*** Opening of RECORDS SHOWN ***

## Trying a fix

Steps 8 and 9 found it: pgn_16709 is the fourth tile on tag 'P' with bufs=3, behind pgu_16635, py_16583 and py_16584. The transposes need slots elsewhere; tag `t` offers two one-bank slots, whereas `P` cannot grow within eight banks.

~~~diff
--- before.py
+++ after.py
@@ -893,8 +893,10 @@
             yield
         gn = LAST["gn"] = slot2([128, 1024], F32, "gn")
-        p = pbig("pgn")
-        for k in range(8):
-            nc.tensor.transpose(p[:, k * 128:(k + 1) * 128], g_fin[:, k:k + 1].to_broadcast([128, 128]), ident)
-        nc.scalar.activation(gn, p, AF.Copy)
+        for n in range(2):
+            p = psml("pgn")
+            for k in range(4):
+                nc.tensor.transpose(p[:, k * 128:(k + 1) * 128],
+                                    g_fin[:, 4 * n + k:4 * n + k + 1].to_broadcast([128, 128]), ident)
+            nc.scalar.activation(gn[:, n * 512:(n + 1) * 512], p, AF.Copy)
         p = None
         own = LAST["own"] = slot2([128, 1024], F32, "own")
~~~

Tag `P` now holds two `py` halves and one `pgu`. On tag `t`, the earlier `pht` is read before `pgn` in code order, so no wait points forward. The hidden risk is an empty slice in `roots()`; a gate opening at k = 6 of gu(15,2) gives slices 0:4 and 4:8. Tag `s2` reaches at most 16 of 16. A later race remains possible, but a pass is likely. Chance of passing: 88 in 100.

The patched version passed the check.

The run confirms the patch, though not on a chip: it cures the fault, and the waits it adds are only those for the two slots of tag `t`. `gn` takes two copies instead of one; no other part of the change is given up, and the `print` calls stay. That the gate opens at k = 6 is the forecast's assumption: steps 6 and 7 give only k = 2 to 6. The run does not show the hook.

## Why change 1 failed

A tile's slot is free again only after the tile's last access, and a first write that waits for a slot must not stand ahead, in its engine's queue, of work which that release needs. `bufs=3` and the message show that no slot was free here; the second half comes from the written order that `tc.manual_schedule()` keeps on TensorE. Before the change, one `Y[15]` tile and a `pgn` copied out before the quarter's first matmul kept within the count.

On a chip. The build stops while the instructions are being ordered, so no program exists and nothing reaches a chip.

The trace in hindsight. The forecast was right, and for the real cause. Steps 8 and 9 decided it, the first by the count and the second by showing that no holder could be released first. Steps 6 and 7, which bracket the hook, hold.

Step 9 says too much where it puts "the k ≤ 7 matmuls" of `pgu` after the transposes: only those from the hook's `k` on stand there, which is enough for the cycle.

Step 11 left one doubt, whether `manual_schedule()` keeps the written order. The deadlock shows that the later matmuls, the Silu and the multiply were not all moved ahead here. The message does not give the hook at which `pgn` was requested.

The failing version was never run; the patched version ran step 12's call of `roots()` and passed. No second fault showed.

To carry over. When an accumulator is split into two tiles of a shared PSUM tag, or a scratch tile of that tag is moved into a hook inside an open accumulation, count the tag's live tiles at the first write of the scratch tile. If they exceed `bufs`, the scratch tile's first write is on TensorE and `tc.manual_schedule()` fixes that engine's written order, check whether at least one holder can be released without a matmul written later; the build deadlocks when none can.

*** Close of RECORDS SHOWN ***

WHAT IS NEEDED:
A single number is needed: the count of lines in the records that contain "Copy".

THE ANSWER:
2